*Try it*
List each line of the data that holds the word "before".

*Records provided*
--- START ---
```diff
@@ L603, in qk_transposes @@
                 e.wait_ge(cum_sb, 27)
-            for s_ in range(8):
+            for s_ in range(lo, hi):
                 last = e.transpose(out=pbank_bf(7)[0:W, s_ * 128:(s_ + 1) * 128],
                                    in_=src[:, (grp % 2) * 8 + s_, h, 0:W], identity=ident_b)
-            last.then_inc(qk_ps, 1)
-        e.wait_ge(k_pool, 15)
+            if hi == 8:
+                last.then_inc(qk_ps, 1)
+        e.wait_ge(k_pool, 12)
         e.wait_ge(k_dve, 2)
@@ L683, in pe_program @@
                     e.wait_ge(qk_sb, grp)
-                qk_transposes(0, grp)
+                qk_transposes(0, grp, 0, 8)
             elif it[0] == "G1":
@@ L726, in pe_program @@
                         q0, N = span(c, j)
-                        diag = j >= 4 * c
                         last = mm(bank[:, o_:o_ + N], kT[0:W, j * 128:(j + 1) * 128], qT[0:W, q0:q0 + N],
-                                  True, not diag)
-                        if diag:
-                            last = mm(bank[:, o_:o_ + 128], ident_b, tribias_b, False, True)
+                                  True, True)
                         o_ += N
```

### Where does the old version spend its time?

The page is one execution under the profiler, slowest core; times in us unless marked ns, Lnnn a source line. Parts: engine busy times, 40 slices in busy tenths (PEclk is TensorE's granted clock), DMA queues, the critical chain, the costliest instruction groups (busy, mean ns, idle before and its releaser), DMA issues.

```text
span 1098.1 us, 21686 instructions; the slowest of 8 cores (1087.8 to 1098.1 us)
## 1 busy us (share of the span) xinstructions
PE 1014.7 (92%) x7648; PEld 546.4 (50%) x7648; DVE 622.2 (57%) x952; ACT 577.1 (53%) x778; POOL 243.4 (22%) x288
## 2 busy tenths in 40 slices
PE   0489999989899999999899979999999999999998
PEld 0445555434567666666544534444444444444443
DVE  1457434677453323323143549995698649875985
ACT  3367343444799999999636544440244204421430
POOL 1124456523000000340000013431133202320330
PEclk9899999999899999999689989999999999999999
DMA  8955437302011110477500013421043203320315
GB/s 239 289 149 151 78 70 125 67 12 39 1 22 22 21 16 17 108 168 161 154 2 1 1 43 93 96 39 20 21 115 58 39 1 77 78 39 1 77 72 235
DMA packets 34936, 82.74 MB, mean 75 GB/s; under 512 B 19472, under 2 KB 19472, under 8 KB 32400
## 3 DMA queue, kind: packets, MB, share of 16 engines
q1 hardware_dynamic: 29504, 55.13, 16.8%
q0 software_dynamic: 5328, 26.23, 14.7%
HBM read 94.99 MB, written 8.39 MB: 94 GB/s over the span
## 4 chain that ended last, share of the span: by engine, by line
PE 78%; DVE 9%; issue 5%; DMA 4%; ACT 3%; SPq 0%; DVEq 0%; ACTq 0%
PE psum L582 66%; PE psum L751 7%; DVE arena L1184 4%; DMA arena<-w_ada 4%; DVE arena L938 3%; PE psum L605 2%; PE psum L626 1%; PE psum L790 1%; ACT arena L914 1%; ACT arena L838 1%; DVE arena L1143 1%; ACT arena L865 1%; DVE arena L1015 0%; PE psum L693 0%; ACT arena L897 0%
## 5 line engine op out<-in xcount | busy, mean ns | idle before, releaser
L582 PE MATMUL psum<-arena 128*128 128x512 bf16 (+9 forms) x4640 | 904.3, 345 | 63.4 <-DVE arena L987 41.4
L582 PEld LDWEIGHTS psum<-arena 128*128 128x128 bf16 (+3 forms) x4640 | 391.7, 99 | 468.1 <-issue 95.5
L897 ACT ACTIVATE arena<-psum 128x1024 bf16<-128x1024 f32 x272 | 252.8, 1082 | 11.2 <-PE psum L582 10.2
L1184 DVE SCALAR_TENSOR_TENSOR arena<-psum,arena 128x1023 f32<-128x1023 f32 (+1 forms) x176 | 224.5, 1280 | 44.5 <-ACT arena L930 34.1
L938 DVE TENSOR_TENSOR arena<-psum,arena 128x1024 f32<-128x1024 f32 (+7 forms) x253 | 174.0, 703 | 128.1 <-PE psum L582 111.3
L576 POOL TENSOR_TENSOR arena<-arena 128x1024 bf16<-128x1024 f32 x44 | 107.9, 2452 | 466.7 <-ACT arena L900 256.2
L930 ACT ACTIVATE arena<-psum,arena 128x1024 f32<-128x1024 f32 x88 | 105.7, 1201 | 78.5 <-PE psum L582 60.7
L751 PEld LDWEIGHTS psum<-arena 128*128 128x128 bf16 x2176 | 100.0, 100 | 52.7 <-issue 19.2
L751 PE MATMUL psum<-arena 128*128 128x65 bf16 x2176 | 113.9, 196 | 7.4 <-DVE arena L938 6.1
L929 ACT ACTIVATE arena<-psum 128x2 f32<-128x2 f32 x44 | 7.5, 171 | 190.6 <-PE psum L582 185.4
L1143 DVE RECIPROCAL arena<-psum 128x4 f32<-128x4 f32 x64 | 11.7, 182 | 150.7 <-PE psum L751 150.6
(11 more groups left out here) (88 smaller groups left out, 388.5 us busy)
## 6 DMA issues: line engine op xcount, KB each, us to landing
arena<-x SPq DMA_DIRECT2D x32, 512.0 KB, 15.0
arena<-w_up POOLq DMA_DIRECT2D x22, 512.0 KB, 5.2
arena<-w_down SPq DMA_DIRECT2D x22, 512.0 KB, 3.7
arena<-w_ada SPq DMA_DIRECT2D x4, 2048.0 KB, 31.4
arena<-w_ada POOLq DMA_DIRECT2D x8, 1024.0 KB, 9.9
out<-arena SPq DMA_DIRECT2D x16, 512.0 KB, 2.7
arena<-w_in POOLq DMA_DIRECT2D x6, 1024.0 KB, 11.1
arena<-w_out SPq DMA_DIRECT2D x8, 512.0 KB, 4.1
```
--- END ---
*Written solution*
The page is one execution under the profiler, slowest core; times in us unless marked ns, Lnnn a source line. Parts: engine busy times, 40 slices in busy tenths (PEclk is TensorE's granted clock), DMA queues, the critical chain, the costliest instruction groups (busy, mean ns, idle before and its releaser), DMA issues.
## 5 line engine op out<-in xcount | busy, mean ns | idle before, releaser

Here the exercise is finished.